GOAL OF THE EXERCISE: In the listing below, count the lines containing the string "feeds" and state only the number.

RECORDS:

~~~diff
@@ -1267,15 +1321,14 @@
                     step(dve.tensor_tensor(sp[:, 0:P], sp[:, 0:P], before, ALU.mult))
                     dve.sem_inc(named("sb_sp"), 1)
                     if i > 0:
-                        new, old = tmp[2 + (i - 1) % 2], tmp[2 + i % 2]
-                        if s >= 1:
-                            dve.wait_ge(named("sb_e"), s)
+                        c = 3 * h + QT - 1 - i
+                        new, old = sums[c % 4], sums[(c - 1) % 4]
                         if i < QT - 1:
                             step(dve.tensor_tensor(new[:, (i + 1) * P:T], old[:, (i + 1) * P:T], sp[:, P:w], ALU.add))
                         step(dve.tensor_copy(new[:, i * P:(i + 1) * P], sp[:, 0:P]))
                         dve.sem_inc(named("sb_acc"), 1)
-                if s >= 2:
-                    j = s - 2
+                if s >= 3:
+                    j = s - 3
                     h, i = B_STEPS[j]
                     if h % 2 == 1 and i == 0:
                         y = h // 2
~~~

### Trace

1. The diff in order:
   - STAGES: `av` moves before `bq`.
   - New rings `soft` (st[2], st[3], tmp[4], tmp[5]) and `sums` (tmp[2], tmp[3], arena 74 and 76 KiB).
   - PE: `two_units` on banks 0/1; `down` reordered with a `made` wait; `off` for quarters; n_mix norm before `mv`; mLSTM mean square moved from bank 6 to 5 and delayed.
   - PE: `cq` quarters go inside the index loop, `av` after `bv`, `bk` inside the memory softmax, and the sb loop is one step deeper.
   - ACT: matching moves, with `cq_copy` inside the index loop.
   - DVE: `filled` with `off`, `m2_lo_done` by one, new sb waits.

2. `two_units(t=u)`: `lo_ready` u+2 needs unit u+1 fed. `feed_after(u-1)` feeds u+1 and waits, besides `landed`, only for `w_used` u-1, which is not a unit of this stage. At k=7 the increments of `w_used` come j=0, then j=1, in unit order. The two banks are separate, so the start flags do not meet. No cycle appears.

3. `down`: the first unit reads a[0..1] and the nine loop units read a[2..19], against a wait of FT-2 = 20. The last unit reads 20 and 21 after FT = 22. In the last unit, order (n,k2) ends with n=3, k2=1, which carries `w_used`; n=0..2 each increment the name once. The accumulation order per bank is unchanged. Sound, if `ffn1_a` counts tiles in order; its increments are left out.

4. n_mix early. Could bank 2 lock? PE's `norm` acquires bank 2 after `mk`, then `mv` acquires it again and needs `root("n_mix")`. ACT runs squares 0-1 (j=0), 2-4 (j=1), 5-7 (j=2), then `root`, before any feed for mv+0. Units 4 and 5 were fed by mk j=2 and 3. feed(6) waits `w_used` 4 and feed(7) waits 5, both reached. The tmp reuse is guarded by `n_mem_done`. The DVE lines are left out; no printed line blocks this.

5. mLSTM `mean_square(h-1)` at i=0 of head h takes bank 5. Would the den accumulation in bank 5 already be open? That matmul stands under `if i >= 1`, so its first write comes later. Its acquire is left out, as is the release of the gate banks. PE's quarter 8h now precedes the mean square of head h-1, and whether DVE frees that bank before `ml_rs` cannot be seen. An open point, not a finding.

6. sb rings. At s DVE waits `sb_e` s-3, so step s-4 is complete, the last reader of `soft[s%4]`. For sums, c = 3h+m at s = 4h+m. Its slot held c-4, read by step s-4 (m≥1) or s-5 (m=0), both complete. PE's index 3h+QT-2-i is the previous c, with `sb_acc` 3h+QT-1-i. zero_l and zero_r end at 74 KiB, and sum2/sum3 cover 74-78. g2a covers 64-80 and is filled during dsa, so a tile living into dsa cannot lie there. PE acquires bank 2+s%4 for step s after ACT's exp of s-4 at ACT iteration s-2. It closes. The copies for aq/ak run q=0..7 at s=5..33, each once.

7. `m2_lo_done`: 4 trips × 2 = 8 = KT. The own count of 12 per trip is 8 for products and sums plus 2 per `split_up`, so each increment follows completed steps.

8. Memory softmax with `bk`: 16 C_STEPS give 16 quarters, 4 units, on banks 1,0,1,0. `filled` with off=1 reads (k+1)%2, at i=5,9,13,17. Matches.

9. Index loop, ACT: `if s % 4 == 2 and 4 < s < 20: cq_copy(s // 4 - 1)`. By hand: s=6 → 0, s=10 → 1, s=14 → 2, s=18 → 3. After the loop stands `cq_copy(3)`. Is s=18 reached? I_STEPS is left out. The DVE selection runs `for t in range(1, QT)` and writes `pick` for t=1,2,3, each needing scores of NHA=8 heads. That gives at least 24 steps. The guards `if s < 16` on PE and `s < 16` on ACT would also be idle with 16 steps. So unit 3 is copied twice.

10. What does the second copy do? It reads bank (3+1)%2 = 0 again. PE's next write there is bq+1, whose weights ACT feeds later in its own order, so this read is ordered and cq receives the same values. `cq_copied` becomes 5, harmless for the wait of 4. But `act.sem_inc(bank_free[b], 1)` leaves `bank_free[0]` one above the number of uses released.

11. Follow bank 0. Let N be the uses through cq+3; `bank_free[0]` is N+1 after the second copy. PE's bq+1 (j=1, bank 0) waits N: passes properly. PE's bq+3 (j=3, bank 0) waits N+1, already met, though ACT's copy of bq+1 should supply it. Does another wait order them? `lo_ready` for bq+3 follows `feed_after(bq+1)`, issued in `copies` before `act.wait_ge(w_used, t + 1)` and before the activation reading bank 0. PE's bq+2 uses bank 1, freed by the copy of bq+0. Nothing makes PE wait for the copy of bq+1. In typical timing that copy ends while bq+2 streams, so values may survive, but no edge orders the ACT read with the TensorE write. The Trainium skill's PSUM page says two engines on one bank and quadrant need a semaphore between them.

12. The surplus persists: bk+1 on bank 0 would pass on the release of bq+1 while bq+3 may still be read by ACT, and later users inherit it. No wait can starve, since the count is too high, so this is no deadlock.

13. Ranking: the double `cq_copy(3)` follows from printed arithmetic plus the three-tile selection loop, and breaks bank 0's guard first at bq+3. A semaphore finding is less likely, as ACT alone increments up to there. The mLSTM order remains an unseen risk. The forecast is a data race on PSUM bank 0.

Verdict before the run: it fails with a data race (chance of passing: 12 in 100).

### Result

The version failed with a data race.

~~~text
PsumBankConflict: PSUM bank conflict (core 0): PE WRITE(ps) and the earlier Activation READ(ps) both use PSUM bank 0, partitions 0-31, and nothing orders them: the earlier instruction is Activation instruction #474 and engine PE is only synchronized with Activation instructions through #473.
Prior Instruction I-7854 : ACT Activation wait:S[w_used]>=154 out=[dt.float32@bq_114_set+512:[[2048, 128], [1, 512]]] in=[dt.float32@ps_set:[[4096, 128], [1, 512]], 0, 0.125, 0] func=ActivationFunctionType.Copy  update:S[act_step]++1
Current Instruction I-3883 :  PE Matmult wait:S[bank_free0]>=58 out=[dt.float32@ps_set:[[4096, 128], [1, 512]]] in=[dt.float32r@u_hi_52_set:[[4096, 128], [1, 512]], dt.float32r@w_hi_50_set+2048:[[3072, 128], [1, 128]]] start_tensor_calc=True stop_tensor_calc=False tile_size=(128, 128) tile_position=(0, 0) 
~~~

EXERCISE OUTPUT: 2